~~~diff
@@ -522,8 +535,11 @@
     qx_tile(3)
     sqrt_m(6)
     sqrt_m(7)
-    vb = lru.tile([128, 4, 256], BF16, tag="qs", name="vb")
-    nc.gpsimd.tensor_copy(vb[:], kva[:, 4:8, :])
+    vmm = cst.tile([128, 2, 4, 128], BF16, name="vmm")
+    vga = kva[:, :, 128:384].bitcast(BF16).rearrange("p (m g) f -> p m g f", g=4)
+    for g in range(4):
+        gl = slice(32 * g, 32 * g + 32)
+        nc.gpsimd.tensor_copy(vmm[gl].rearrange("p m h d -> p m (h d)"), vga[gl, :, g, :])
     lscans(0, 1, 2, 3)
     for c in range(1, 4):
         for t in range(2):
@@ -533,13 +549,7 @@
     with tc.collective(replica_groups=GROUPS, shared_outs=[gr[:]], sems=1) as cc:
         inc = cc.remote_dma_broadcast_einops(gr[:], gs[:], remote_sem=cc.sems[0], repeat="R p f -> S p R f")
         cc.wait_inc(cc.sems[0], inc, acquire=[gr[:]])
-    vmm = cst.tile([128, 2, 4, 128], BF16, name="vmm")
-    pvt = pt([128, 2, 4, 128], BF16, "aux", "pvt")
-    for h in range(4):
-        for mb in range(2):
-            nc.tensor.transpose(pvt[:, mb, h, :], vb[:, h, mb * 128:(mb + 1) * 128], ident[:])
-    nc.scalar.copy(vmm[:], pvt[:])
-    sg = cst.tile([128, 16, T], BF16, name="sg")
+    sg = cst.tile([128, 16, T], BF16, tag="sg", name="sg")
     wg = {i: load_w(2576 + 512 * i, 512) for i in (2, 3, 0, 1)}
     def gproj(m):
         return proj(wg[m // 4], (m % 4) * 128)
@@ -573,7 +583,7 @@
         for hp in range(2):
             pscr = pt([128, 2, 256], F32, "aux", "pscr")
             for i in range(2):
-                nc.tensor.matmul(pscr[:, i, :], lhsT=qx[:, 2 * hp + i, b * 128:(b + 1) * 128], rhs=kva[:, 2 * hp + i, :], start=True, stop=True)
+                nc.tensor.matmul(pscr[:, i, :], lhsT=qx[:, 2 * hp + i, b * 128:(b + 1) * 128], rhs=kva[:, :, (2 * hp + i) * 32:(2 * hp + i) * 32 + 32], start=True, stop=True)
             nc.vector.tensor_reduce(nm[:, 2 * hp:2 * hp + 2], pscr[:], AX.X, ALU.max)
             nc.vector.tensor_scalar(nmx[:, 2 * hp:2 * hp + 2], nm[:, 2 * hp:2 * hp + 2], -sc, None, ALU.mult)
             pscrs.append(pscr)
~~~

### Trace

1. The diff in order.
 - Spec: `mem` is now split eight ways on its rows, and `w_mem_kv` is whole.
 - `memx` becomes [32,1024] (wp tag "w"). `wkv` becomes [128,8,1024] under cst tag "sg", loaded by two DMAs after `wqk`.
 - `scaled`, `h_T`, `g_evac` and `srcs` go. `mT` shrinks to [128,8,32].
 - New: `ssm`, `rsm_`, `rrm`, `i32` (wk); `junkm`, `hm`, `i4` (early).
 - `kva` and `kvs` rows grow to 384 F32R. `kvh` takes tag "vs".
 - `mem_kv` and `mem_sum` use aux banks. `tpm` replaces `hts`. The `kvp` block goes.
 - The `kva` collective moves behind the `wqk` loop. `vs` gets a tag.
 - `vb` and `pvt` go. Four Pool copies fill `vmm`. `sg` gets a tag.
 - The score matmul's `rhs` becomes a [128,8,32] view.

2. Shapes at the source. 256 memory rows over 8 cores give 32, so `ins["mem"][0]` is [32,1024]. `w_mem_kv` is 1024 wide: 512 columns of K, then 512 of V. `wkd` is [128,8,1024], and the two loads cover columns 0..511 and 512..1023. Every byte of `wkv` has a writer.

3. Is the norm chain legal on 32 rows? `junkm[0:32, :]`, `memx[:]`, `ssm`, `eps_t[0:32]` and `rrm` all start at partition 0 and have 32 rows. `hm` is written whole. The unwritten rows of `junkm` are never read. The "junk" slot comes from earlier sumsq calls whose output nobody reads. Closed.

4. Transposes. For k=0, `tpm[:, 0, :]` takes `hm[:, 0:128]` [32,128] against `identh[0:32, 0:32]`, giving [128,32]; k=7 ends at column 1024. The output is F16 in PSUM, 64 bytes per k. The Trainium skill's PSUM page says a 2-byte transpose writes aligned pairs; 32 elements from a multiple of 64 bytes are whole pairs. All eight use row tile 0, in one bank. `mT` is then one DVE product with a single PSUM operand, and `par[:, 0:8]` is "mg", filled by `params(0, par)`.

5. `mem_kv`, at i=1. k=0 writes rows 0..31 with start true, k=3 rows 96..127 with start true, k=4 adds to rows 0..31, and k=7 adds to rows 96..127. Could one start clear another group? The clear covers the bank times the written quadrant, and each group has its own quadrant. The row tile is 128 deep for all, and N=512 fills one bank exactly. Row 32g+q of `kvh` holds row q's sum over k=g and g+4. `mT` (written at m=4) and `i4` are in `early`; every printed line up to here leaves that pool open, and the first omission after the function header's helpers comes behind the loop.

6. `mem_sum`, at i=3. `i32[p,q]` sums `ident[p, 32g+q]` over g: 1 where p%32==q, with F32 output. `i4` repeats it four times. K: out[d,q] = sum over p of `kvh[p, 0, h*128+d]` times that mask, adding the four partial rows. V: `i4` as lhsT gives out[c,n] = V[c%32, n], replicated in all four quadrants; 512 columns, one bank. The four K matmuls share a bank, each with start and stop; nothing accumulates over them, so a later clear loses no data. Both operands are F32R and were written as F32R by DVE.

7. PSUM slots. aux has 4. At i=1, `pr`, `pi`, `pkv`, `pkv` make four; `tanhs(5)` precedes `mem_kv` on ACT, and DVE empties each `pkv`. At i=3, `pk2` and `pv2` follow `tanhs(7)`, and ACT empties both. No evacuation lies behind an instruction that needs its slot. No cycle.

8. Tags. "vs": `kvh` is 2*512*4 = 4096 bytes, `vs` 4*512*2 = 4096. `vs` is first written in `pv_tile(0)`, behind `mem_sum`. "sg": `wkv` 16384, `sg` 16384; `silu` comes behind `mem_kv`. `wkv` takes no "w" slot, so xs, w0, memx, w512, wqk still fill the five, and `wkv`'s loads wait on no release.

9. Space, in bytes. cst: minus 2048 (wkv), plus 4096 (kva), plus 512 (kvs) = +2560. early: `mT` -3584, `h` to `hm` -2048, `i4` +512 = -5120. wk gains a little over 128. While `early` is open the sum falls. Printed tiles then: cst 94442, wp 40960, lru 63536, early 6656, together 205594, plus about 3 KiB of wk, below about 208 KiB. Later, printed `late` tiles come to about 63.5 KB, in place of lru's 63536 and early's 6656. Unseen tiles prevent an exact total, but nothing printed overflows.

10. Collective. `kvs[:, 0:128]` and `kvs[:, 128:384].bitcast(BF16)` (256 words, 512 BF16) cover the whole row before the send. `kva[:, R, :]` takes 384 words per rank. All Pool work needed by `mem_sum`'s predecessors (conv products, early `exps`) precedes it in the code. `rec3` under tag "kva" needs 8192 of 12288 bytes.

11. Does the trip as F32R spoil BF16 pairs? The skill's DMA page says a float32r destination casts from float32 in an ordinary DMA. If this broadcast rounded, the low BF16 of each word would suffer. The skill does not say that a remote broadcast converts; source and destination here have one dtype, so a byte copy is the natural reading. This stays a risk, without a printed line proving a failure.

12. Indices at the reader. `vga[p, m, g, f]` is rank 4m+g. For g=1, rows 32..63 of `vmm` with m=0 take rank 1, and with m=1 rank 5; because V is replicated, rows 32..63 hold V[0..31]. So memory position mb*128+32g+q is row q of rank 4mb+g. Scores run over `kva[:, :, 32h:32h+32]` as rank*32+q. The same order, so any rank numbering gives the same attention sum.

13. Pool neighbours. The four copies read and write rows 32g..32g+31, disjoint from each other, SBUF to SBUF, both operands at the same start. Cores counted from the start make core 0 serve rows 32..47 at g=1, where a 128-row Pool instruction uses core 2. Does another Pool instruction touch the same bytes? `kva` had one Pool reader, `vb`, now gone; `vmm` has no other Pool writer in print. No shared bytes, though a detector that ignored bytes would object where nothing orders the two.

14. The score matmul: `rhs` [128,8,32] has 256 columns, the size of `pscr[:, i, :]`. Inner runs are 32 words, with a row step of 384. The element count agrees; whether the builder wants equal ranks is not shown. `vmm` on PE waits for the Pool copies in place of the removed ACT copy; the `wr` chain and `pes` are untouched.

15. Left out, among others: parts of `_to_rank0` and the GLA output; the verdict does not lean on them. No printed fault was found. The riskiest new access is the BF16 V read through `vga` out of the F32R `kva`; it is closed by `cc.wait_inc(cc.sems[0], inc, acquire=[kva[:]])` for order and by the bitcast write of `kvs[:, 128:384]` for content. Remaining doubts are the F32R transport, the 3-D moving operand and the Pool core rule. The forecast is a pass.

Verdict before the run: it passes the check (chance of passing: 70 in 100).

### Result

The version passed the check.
-----
**What needs to be done:**
Give back the records above exactly, limited to the lines between the one holding "9. Space, in" and the one holding "of 12288 bytes.", inclusive.

**Solution:**
9. Space, in bytes. cst: minus 2048 (wkv), plus 4096 (kva), plus 512 (kvs) = +2560. early: `mT` -3584, `h` to `hm` -2048, `i4` +512 = -5120. wk gains a little over 128. While `early` is open the sum falls. Printed tiles then: cst 94442, wp 40960, lru 63536, early 6656, together 205594, plus about 3 KiB of wk, below about 208 KiB. Later, printed `late` tiles come to about 63.5 KB, in place of lru's 63536 and early's 6656. Unseen tiles prevent an exact total, but nothing printed overflows.

10. Collective. `kvs[:, 0:128]` and `kvs[:, 128:384].bitcast(BF16)` (256 words, 512 BF16) cover the whole row before the send. `kva[:, R, :]` takes 384 words per rank. All Pool work needed by `mem_sum`'s predecessors (conv products, early `exps`) precedes it in the code. `rec3` under tag "kva" needs 8192 of 12288 bytes.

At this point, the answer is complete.